Top of EXTRACTED MATERIAL

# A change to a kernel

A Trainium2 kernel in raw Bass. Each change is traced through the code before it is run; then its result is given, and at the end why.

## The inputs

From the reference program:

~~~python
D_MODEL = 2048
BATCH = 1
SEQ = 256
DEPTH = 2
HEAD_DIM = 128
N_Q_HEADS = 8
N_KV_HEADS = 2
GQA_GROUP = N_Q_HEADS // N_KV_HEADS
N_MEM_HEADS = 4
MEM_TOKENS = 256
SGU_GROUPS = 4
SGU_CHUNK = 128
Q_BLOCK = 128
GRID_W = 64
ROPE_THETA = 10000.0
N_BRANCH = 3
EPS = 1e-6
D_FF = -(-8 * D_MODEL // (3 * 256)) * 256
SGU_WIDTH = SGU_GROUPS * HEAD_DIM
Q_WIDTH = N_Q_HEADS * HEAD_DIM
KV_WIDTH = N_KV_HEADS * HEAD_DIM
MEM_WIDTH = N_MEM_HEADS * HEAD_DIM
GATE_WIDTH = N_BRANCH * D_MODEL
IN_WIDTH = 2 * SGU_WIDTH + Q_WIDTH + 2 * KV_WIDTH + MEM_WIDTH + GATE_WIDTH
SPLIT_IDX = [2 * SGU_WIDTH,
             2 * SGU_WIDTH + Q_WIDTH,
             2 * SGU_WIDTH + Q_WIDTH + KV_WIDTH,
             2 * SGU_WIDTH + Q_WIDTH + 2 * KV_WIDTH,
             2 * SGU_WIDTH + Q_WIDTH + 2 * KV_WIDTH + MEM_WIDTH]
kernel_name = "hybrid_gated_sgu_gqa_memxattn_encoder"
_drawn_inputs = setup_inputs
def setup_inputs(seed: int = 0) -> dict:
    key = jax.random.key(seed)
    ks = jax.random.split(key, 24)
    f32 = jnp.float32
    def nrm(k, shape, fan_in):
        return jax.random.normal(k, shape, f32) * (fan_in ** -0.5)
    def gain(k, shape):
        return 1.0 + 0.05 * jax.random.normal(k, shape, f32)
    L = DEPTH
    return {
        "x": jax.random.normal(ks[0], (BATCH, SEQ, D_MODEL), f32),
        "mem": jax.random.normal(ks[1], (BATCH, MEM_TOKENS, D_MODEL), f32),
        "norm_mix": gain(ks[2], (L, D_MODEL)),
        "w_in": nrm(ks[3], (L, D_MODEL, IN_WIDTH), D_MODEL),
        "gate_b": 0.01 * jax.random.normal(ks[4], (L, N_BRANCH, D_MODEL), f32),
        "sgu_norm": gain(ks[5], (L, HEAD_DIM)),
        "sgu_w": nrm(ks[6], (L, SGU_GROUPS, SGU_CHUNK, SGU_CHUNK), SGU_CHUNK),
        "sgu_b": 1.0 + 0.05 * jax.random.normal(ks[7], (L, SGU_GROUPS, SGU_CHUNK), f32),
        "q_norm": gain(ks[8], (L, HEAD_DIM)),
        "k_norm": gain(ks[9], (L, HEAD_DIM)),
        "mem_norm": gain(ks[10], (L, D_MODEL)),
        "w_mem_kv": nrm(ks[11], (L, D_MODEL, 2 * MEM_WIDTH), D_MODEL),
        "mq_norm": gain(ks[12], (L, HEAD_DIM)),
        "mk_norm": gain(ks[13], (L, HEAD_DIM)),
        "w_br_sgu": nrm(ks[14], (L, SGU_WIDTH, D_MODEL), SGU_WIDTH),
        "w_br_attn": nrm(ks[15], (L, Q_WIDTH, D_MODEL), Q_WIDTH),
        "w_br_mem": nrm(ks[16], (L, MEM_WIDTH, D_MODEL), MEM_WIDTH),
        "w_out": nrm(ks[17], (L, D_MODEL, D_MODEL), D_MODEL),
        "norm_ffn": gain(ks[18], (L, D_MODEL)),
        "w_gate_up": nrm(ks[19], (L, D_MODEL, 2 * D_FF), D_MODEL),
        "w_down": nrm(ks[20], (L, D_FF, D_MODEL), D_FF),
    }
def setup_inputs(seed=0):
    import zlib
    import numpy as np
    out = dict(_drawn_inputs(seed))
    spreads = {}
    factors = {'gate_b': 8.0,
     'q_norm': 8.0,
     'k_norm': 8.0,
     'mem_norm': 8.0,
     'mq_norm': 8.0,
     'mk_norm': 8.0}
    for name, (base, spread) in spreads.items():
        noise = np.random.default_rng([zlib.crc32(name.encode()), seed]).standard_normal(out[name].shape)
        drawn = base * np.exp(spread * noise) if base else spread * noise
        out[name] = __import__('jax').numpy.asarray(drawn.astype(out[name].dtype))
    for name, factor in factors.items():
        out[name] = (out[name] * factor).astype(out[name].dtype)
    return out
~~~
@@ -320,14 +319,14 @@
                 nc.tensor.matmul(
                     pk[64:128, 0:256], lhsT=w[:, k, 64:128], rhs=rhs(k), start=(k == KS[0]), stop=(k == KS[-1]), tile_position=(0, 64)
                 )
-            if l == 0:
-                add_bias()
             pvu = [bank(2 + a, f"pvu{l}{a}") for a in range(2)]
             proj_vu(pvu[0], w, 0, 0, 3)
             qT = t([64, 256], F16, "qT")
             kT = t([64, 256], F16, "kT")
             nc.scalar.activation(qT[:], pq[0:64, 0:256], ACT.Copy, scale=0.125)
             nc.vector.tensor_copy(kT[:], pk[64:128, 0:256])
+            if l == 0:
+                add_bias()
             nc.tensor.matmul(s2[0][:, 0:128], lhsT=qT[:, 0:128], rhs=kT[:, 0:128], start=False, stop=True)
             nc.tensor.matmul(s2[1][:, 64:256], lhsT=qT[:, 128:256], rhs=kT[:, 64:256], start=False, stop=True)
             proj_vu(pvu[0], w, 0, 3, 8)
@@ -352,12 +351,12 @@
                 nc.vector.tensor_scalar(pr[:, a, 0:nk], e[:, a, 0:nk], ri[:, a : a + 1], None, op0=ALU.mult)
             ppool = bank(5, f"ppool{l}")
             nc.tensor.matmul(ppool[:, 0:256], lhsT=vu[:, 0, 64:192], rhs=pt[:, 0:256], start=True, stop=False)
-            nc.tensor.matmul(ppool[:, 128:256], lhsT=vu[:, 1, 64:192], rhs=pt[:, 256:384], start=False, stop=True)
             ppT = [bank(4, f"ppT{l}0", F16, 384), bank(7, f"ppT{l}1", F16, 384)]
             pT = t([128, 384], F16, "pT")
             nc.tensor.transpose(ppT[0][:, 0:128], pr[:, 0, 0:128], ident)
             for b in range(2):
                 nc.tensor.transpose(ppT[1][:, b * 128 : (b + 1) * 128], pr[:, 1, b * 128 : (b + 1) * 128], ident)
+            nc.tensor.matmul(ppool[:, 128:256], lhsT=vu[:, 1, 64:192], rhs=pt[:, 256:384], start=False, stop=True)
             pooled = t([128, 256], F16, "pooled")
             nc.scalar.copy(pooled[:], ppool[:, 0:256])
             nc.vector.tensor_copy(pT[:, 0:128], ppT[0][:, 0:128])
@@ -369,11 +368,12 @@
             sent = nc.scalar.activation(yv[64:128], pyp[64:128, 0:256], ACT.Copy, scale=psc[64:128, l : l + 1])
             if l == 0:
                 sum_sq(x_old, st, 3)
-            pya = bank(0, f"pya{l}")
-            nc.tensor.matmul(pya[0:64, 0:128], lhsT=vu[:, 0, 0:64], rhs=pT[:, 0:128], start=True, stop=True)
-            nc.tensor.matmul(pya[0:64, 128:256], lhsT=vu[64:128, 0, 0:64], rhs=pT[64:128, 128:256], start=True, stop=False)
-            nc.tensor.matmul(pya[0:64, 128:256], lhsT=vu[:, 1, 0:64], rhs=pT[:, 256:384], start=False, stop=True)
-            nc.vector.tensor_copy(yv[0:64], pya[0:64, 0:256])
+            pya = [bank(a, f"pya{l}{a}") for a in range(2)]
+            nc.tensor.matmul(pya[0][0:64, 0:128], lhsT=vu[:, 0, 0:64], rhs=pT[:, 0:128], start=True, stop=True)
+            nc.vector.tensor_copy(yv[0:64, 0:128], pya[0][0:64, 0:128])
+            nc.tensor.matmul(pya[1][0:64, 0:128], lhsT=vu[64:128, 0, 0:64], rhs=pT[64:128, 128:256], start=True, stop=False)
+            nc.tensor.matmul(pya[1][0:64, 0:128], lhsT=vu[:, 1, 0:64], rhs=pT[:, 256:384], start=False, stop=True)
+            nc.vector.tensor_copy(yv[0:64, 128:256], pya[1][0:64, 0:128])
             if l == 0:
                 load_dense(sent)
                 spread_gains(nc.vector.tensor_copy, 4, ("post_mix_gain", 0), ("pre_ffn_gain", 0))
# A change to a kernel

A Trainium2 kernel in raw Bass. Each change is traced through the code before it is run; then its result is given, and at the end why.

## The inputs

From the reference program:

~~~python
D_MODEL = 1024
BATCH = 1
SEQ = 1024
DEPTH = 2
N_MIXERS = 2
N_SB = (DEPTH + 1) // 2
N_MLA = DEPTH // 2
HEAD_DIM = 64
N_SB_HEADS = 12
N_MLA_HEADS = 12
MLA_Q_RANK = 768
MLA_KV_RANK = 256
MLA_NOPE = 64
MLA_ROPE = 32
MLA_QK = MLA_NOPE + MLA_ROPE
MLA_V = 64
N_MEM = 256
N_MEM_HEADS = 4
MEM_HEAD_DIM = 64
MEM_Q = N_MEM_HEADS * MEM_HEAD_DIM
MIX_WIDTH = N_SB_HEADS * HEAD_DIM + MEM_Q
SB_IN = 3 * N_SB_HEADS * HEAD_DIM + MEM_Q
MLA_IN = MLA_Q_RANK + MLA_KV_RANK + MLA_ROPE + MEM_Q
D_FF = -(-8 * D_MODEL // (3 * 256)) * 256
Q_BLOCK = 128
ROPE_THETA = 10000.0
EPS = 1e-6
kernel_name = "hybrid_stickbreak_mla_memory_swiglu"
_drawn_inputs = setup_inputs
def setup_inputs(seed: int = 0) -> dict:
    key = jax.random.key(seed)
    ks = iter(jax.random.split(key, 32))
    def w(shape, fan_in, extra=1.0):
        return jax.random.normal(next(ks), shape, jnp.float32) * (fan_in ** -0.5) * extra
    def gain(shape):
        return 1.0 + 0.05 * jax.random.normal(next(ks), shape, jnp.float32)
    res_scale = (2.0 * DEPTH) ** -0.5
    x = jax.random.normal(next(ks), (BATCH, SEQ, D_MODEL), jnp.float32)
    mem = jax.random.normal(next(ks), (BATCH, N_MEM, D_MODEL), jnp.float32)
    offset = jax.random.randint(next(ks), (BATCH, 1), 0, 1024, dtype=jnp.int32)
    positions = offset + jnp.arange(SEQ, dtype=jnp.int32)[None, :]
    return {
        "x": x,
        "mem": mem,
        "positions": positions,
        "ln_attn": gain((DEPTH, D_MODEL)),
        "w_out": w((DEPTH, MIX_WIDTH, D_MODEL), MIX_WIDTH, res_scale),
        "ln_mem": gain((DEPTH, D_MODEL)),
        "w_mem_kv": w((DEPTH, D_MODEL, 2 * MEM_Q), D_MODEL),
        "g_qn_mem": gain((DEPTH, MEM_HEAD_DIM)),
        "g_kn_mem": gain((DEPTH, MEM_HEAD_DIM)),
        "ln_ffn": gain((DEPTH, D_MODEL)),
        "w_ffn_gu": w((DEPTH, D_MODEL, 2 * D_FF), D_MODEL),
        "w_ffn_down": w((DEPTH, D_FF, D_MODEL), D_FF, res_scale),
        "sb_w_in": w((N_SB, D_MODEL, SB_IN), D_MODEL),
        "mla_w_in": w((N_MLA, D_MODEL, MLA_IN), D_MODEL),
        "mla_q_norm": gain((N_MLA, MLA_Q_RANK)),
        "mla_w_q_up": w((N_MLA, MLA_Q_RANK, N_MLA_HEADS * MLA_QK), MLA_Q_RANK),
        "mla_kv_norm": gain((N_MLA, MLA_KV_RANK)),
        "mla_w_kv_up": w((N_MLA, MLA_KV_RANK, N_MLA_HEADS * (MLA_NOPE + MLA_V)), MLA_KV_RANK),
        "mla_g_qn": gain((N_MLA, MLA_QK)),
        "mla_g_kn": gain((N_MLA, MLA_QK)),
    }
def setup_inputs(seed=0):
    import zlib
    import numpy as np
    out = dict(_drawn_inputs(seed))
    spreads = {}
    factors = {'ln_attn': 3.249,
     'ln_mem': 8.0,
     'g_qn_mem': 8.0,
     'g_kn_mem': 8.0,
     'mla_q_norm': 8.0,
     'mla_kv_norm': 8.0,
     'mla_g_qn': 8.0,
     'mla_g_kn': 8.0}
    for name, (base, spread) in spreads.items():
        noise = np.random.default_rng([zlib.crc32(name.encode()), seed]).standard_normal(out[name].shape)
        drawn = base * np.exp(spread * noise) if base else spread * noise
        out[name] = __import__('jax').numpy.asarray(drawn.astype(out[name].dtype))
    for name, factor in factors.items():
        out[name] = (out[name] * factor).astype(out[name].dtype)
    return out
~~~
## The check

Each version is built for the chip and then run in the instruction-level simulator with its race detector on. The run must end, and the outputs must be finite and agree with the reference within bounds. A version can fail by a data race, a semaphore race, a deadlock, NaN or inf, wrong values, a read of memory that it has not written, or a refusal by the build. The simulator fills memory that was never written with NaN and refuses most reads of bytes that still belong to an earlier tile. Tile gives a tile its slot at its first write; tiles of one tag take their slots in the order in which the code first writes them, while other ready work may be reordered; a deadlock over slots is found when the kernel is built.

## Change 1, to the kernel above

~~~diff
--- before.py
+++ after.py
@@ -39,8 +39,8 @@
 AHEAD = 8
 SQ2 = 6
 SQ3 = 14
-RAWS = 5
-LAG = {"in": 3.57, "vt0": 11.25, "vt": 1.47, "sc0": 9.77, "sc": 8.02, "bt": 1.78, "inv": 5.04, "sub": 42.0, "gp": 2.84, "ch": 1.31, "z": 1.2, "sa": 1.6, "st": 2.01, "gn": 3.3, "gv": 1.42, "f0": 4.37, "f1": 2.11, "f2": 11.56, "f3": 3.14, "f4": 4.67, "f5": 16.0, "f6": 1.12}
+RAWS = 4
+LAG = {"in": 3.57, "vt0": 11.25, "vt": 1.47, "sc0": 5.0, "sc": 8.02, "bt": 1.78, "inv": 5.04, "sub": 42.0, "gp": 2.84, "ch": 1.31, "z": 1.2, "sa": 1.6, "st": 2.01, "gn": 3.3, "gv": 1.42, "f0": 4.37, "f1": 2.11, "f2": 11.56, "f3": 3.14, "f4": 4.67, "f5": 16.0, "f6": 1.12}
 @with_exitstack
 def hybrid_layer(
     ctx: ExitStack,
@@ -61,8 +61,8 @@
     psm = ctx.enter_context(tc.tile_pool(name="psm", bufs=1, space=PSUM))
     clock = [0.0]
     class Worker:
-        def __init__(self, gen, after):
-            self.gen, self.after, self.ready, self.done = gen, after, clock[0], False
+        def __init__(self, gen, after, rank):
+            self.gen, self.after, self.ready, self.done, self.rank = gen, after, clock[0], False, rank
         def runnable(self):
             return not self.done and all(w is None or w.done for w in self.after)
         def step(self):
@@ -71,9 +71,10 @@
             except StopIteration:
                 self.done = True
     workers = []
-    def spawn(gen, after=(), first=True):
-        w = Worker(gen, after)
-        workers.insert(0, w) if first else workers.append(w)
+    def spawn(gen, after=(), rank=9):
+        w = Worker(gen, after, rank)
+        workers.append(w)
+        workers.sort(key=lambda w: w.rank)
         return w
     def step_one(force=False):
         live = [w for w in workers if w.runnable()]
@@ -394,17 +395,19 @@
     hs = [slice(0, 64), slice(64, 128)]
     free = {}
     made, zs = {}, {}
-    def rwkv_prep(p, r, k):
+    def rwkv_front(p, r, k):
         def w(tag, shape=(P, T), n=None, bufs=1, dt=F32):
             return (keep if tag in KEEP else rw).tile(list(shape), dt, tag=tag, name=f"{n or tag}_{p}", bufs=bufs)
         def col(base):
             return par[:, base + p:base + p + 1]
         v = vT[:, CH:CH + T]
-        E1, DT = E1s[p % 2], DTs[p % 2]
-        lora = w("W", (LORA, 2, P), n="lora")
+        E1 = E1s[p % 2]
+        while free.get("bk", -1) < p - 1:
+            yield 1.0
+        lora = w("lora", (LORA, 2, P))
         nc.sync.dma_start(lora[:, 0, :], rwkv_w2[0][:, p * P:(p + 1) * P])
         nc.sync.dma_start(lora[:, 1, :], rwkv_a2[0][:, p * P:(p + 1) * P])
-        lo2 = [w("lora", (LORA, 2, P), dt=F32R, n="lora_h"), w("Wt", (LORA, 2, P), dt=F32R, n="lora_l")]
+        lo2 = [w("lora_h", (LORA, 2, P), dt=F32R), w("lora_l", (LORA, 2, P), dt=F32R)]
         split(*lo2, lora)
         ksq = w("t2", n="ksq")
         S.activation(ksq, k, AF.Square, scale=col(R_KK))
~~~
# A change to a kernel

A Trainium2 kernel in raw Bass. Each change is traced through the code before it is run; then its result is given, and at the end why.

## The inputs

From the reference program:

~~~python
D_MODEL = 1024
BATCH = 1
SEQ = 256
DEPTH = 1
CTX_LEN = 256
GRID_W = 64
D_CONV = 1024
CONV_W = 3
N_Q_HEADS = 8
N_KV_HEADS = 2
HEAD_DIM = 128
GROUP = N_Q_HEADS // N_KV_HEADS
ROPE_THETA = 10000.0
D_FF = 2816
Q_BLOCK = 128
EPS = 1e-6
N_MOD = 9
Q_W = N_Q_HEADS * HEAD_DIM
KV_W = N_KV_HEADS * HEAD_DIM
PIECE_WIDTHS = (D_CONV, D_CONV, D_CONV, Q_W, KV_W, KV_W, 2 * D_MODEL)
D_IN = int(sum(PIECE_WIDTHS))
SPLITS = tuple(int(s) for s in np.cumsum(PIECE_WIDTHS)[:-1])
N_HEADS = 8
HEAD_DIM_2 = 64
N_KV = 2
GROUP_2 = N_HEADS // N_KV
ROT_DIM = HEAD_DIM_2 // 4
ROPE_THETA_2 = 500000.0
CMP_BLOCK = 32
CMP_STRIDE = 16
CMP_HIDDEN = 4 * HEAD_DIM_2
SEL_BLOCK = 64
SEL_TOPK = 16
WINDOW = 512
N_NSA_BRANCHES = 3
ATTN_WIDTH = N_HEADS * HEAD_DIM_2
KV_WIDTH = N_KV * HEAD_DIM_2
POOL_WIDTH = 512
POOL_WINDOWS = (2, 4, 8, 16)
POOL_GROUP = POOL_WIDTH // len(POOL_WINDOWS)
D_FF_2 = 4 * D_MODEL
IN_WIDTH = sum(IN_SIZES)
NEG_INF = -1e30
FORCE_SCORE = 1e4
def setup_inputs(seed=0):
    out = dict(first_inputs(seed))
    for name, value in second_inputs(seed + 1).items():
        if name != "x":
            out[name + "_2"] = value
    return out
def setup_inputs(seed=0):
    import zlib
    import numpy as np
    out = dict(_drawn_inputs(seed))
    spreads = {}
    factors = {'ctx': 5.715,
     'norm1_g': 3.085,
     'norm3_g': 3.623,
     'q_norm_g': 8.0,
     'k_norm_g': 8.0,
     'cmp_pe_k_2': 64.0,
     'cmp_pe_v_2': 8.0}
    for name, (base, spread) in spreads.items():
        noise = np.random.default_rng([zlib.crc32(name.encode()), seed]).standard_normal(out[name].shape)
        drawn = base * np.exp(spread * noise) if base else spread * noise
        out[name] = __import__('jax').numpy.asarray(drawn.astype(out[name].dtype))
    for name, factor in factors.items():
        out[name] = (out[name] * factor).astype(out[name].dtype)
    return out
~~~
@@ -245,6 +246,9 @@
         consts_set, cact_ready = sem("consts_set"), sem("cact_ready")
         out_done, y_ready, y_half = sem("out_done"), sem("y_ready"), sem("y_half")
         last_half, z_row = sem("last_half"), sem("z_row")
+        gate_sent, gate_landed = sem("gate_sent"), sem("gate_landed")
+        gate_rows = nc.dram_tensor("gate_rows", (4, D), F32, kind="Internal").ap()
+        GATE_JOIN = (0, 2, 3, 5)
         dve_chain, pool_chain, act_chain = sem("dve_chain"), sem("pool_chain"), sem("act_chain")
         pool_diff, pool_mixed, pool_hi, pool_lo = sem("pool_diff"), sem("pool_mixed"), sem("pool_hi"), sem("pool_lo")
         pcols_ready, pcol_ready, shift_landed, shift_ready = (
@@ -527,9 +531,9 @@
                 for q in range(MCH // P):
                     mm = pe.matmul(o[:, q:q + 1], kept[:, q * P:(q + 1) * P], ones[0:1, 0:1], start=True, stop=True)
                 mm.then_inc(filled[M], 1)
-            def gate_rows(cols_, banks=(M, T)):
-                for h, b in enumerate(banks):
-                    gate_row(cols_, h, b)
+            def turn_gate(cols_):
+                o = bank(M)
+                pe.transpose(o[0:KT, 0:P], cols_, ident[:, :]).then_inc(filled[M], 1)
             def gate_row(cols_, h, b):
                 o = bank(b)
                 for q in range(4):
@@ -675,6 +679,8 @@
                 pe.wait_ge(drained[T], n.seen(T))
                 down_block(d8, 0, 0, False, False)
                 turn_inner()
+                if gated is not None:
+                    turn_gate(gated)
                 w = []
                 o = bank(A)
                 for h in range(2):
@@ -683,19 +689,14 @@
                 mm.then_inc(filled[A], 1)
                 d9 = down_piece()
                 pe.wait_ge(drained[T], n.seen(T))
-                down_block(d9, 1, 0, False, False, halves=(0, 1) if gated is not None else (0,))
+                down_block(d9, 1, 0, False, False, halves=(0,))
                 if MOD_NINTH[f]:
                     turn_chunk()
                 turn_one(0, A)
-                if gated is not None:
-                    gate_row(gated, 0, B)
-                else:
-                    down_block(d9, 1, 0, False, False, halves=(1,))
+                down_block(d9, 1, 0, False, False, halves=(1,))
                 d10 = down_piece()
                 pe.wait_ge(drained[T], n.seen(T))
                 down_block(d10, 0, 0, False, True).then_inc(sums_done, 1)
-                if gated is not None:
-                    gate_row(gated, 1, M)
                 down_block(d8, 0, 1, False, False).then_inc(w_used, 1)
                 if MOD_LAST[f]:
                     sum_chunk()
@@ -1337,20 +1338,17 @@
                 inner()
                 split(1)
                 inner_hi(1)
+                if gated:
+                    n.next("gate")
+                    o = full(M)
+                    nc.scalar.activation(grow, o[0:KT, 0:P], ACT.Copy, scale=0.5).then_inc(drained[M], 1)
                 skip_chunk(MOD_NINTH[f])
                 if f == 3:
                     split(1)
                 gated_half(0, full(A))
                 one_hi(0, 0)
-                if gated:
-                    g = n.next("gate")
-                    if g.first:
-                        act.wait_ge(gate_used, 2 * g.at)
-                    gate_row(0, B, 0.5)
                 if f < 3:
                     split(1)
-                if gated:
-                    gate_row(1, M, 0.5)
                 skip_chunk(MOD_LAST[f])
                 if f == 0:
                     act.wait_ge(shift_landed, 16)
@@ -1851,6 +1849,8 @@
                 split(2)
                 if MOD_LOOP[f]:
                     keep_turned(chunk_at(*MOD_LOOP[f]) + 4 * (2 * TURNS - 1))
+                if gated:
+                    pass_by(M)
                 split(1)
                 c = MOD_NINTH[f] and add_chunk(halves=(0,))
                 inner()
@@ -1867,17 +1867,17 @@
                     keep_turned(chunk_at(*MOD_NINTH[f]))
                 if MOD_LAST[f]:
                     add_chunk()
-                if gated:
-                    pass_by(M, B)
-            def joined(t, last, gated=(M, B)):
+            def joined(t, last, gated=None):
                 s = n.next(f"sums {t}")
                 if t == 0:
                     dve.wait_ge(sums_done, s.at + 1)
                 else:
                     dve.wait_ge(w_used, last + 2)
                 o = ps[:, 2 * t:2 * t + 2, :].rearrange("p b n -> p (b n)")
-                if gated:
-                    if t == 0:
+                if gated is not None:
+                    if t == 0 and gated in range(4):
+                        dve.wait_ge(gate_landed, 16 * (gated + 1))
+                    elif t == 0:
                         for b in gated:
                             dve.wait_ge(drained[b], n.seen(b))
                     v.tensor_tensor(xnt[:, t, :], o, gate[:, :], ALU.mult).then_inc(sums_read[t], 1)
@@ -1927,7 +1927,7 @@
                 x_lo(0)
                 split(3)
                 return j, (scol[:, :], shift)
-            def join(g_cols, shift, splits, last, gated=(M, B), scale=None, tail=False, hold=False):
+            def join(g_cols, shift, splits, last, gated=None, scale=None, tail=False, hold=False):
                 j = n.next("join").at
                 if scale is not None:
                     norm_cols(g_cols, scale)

Bottom of EXTRACTED MATERIAL

ACTIVITY » Every line of the data that includes the word "ident" should be copied.

RESULT FOR THIS EXERCISE »
             nc.tensor.transpose(ppT[0][:, 0:128], pr[:, 0, 0:128], ident)
                 nc.tensor.transpose(ppT[1][:, b * 128 : (b + 1) * 128], pr[:, 1, b * 128 : (b + 1) * 128], ident)
+                pe.transpose(o[0:KT, 0:P], cols_, ident[:, :]).then_inc(filled[M], 1)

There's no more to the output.